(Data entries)

+ + + + + + +

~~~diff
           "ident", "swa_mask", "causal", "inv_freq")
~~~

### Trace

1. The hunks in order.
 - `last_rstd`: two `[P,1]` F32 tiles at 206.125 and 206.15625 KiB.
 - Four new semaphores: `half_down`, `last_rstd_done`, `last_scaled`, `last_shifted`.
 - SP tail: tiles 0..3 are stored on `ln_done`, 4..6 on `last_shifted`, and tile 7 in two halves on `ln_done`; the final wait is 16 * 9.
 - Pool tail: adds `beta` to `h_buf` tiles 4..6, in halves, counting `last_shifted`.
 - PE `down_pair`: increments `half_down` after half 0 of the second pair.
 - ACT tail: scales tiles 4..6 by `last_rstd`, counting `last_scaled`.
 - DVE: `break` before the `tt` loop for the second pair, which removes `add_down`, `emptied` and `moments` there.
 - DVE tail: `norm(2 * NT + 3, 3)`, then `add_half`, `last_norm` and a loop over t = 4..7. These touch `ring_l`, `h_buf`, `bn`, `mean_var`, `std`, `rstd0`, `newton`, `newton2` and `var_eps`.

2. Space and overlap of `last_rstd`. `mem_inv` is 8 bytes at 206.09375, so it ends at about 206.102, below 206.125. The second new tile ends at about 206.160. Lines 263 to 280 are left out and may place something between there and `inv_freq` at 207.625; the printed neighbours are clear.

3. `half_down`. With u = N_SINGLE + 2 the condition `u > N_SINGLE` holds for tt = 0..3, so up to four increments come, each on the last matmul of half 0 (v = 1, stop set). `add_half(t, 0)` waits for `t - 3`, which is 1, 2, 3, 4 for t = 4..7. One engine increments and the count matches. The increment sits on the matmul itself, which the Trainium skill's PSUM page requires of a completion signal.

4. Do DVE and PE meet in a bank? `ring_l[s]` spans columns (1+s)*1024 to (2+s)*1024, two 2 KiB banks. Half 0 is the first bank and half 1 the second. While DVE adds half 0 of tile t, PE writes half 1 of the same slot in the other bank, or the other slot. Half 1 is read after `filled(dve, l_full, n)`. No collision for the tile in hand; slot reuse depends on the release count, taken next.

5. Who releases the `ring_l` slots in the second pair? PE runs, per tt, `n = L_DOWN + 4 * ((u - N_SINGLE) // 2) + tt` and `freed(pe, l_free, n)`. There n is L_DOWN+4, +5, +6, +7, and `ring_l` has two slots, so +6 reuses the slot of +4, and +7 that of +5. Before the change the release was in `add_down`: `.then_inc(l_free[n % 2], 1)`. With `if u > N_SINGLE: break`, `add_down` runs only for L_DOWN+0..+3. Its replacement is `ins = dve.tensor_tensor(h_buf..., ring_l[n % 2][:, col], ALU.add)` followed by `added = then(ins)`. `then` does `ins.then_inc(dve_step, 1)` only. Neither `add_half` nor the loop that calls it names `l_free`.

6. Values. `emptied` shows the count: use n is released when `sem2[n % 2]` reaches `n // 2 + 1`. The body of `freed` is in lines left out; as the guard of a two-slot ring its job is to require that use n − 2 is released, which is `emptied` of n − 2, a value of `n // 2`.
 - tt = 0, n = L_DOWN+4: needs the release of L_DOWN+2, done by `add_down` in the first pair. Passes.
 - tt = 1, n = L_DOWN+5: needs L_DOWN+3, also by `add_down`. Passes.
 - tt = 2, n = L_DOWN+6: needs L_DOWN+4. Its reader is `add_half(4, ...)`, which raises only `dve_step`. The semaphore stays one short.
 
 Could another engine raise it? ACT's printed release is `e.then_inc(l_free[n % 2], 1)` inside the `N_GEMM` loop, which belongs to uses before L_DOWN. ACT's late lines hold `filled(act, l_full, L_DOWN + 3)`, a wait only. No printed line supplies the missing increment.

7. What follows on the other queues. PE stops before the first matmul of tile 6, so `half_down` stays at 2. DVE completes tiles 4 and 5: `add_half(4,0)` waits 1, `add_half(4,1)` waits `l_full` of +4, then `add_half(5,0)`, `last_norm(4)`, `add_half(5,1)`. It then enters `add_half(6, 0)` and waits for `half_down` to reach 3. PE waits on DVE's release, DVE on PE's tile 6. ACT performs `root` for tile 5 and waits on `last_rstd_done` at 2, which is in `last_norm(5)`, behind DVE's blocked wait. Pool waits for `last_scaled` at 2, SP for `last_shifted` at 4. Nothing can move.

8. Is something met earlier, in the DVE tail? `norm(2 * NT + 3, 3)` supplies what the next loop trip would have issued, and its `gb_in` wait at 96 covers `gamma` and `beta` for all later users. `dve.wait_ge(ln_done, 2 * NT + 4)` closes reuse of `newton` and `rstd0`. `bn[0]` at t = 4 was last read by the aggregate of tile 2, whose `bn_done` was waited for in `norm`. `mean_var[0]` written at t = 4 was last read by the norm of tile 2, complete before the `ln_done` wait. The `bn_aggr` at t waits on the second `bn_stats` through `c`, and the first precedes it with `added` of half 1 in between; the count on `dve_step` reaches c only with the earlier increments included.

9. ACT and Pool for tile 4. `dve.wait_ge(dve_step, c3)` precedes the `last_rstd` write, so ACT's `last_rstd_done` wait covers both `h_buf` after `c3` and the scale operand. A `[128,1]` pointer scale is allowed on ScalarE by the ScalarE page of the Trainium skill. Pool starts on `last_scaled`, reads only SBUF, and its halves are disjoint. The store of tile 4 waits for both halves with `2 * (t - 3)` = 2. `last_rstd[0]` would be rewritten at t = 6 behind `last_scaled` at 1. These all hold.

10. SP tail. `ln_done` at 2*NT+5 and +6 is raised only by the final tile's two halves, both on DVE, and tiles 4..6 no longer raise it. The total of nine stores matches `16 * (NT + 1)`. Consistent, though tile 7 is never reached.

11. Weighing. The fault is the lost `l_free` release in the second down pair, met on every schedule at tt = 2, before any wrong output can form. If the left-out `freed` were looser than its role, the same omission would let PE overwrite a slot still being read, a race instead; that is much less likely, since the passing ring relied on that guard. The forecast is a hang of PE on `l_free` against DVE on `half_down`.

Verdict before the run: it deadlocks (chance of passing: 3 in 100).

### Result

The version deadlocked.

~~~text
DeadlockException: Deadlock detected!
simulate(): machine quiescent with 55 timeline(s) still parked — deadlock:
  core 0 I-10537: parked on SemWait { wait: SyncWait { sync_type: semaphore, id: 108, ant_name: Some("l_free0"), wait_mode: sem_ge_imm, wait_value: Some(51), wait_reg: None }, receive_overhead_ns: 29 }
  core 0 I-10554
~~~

+ + + + + + +

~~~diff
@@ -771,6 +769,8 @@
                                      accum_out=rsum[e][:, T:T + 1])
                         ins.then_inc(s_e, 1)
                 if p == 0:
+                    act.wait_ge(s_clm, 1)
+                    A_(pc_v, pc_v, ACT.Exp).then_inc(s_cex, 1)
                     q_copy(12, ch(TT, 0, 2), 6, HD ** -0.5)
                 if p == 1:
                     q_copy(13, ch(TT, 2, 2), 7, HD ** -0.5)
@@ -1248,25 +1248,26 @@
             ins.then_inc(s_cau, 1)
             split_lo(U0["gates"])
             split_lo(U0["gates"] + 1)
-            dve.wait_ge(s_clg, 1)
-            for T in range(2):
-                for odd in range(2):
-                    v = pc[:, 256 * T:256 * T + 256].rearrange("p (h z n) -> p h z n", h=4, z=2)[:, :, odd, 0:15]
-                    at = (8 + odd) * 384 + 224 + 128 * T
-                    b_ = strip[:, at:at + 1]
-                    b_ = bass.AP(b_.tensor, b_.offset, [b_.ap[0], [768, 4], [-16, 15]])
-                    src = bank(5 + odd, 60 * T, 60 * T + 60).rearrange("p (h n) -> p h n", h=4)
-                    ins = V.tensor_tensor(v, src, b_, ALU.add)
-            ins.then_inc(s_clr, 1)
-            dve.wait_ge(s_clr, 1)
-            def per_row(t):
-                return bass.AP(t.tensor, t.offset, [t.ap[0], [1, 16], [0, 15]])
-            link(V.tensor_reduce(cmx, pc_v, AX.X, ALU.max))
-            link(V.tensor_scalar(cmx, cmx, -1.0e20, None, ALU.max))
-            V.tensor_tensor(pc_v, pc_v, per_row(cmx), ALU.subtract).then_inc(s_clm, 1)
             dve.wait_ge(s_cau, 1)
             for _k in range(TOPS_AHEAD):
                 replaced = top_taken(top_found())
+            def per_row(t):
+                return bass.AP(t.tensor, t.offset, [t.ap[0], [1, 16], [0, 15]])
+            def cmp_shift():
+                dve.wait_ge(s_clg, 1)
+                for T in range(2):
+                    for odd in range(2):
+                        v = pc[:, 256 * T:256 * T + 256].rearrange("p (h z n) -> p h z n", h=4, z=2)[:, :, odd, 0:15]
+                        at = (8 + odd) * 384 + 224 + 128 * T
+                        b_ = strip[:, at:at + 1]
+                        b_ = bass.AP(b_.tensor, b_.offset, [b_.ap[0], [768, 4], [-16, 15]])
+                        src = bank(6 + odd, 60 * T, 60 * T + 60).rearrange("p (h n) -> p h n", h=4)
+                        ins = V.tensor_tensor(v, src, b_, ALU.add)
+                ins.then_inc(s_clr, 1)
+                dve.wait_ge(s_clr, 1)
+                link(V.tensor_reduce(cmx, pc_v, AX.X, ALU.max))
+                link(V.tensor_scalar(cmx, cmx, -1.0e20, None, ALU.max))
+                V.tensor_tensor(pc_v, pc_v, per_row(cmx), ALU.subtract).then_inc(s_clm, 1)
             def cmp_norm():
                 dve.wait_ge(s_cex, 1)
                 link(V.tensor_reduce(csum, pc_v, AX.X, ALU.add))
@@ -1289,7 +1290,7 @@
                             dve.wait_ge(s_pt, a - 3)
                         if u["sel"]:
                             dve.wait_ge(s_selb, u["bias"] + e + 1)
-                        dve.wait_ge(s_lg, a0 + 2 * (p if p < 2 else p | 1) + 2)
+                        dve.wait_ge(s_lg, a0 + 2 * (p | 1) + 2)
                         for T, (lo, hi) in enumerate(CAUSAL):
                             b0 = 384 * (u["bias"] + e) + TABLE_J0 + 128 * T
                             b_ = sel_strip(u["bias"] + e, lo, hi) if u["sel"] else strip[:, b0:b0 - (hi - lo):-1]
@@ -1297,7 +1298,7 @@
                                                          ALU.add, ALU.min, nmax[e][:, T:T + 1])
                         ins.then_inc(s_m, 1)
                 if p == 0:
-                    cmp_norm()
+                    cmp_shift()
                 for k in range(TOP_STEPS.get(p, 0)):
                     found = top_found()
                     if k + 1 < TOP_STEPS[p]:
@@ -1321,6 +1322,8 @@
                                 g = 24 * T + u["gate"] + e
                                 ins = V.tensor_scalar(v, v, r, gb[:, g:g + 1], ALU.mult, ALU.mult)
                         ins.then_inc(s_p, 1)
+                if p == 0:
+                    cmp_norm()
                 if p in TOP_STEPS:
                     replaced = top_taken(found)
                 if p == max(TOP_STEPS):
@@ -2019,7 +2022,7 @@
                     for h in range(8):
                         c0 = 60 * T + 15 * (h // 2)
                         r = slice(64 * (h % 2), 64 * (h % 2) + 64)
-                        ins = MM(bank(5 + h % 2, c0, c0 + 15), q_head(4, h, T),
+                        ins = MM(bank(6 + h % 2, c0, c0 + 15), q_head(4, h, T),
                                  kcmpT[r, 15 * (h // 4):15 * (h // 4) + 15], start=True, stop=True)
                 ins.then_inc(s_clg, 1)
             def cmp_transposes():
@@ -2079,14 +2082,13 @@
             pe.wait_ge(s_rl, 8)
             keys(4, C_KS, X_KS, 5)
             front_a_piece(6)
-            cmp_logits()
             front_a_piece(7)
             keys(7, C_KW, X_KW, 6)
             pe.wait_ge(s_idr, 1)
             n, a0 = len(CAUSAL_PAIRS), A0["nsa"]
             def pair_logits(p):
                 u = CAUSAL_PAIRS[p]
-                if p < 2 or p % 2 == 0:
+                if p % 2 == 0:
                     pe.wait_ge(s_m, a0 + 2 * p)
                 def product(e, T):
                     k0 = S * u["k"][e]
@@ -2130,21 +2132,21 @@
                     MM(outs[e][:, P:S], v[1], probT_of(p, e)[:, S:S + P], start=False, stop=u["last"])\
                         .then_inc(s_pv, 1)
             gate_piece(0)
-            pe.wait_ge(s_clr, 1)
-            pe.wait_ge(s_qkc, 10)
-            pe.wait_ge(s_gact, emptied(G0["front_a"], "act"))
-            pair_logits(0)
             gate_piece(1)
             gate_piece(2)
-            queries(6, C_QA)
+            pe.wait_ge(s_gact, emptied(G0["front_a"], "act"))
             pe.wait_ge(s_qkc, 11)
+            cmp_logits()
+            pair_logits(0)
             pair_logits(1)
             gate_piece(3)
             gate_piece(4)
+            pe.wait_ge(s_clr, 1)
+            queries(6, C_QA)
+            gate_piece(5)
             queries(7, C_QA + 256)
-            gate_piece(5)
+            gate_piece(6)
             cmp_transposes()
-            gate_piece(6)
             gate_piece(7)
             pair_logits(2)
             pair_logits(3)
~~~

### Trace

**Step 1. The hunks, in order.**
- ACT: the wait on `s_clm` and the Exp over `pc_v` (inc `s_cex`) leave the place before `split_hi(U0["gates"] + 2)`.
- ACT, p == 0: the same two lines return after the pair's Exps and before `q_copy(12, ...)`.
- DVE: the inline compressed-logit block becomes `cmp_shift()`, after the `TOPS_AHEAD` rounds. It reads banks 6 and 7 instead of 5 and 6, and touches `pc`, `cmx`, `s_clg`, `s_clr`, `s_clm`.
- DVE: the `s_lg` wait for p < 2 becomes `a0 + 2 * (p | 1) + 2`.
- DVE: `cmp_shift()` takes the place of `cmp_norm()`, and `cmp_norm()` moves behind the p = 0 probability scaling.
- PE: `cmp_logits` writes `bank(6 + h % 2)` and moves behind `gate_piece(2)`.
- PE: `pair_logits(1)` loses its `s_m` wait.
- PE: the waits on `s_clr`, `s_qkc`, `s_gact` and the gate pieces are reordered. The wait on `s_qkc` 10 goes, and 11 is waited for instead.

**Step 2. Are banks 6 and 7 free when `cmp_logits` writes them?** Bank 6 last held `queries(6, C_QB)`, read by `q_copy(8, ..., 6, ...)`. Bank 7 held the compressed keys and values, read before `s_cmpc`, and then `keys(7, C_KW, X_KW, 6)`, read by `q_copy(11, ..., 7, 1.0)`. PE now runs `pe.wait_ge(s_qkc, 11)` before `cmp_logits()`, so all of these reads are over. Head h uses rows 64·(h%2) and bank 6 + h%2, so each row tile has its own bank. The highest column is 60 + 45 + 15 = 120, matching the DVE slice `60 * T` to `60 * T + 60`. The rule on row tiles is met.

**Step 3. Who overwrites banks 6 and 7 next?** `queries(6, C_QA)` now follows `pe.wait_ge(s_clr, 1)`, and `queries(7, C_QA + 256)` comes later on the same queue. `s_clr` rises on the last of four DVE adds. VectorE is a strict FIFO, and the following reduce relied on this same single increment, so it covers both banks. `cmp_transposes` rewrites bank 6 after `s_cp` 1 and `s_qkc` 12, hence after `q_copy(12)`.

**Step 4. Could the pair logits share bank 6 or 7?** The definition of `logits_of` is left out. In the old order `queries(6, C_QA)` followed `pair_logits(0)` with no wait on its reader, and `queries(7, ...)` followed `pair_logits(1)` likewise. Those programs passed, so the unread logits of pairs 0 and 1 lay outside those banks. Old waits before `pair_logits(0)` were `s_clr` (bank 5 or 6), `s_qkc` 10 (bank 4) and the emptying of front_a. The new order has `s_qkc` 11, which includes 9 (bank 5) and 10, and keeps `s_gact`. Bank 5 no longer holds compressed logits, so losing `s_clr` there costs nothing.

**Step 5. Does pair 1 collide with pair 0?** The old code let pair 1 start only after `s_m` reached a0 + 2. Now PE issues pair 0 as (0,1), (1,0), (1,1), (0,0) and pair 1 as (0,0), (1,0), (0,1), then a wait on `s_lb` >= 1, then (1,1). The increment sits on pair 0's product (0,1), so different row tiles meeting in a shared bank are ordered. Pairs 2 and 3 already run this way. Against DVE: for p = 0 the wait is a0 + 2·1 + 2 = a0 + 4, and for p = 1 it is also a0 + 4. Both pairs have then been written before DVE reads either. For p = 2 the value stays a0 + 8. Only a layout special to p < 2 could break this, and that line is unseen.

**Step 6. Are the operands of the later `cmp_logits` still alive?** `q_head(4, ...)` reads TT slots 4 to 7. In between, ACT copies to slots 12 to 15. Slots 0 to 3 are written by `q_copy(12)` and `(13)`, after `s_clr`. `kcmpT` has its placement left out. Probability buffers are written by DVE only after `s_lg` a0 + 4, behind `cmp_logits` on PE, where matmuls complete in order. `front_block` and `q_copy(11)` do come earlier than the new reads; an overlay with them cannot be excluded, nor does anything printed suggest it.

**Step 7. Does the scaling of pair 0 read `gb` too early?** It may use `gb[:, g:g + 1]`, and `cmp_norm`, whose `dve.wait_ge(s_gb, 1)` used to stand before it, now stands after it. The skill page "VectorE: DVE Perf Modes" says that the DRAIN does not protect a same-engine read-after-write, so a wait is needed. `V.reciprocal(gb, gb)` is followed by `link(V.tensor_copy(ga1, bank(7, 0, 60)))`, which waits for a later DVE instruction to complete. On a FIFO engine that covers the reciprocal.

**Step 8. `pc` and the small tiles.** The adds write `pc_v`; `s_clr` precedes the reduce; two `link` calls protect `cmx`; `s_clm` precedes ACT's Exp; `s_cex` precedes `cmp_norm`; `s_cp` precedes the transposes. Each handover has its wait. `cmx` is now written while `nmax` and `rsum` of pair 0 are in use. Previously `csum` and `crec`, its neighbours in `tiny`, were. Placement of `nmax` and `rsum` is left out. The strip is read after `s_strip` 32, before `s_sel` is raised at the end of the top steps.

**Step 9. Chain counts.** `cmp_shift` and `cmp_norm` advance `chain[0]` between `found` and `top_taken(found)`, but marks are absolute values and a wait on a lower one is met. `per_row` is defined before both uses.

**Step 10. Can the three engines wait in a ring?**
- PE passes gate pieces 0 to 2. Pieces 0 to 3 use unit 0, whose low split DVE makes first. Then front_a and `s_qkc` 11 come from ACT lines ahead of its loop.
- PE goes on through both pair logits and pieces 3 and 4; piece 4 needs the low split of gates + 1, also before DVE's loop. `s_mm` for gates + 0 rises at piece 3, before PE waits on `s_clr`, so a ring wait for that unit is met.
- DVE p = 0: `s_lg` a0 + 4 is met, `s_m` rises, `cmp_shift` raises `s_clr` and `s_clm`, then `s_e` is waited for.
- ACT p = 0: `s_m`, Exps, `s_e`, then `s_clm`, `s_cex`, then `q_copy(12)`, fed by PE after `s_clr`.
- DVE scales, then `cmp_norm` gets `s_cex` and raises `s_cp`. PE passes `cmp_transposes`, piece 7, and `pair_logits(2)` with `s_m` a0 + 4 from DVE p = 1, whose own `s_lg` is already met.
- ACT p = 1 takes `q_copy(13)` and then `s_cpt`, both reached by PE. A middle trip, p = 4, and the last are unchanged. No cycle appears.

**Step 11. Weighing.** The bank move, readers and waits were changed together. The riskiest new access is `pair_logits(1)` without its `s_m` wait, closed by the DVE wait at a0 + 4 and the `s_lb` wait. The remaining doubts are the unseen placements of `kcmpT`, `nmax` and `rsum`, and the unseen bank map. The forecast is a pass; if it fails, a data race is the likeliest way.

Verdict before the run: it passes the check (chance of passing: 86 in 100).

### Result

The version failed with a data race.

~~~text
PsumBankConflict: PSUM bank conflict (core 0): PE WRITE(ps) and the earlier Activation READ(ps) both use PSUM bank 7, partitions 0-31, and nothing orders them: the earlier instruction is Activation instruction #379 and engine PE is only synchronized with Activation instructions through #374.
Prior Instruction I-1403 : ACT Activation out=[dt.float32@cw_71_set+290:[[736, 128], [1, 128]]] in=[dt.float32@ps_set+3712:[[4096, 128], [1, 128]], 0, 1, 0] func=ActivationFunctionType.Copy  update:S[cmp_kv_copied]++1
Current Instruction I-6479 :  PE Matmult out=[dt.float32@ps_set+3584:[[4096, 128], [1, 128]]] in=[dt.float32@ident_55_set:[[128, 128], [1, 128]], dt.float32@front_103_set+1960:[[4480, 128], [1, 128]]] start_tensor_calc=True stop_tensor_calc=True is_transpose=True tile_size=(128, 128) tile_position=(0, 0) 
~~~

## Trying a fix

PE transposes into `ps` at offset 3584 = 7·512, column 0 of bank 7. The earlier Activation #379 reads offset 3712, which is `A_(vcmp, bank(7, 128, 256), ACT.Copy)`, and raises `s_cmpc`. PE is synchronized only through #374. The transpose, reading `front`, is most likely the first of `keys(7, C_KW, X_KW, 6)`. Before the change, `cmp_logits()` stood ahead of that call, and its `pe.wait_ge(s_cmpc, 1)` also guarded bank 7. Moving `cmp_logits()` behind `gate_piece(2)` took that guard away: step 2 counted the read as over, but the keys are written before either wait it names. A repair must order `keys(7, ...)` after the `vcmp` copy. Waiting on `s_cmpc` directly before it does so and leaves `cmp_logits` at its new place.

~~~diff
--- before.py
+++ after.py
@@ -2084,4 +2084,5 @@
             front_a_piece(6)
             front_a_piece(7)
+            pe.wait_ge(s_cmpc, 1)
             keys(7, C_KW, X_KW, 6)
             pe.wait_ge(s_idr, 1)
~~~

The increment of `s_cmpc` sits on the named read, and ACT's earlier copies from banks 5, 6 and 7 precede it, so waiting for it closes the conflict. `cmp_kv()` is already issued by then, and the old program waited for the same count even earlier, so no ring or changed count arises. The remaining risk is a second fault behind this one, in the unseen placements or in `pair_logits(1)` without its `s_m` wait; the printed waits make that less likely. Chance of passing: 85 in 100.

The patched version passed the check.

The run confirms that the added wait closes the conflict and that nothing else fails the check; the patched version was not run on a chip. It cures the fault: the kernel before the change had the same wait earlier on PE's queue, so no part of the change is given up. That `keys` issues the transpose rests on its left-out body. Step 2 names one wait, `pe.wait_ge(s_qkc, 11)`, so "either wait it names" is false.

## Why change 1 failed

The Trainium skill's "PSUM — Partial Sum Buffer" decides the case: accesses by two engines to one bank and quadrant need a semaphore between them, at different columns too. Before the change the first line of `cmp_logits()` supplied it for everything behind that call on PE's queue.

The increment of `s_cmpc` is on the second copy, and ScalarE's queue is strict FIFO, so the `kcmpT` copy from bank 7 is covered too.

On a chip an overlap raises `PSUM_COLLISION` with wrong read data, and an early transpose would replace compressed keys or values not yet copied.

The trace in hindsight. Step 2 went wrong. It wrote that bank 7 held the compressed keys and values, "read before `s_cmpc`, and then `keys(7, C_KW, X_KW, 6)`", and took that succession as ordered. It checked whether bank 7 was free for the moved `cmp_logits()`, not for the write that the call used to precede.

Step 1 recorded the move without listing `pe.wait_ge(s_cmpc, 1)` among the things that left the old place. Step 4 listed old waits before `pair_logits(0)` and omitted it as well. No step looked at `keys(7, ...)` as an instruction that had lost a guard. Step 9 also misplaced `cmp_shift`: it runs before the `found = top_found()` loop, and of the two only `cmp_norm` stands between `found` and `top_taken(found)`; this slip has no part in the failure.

+ + + + + + +

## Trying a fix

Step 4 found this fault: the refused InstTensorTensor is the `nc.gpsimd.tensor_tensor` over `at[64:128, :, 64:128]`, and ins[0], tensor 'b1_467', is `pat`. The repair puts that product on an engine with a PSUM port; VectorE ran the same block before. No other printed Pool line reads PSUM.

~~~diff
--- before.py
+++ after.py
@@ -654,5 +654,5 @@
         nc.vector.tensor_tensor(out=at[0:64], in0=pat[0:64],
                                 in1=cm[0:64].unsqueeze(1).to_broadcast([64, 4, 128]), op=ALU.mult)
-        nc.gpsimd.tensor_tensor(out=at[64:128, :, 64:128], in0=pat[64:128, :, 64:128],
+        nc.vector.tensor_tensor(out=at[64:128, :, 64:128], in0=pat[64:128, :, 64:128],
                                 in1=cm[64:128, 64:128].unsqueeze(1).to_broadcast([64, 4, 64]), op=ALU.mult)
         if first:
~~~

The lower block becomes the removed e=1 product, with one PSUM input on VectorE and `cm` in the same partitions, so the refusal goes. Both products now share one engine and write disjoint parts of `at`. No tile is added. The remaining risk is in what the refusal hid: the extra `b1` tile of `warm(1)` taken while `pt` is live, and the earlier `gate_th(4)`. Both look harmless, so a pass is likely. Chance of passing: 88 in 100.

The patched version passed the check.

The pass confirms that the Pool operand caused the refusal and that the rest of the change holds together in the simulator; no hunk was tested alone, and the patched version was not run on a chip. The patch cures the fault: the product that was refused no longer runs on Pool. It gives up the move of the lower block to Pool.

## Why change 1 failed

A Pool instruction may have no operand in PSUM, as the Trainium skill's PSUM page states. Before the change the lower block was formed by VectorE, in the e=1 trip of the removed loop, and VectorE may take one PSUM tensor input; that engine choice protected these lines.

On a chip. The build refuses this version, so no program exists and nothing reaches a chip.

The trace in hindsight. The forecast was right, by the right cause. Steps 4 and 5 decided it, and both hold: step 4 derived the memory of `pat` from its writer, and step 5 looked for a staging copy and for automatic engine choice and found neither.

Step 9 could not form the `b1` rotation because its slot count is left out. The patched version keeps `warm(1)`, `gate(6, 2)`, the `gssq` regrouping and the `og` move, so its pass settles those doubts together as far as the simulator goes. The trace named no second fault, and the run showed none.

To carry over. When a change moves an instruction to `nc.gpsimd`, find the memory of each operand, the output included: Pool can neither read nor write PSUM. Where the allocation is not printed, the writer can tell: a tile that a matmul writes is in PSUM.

+ + + + + + +

What this task involves » Beginning at the line above with "and moves behind" and finishing at the line with "3. Who overwrites", return each line exactly and return nothing else.

Exercise answer »
- PE: `cmp_logits` writes `bank(6 + h % 2)` and moves behind `gate_piece(2)`.
- PE: `pair_logits(1)` loses its `s_m` wait.
- PE: the waits on `s_clr`, `s_qkc`, `s_gact` and the gate pieces are reordered. The wait on `s_qkc` 10 goes, and 11 is waited for instead.

**Step 2. Are banks 6 and 7 free when `cmp_logits` writes them?** Bank 6 last held `queries(6, C_QB)`, read by `q_copy(8, ..., 6, ...)`. Bank 7 held the compressed keys and values, read before `s_cmpc`, and then `keys(7, C_KW, X_KW, 6)`, read by `q_copy(11, ..., 7, 1.0)`. PE now runs `pe.wait_ge(s_qkc, 11)` before `cmp_logits()`, so all of these reads are over. Head h uses rows 64·(h%2) and bank 6 + h%2, so each row tile has its own bank. The highest column is 60 + 45 + 15 = 120, matching the DVE slice `60 * T` to `60 * T + 60`. The rule on row tiles is met.

**Step 3. Who overwrites banks 6 and 7 next?** `queries(6, C_QA)` now follows `pe.wait_ge(s_clr, 1)`, and `queries(7, C_QA + 256)` comes later on the same queue. `s_clr` rises on the last of four DVE adds. VectorE is a strict FIFO, and the following reduce relied on this same single increment, so it covers both banks. `cmp_transposes` rewrites bank 6 after `s_cp` 1 and `s_qkc` 12, hence after `q_copy(12)`.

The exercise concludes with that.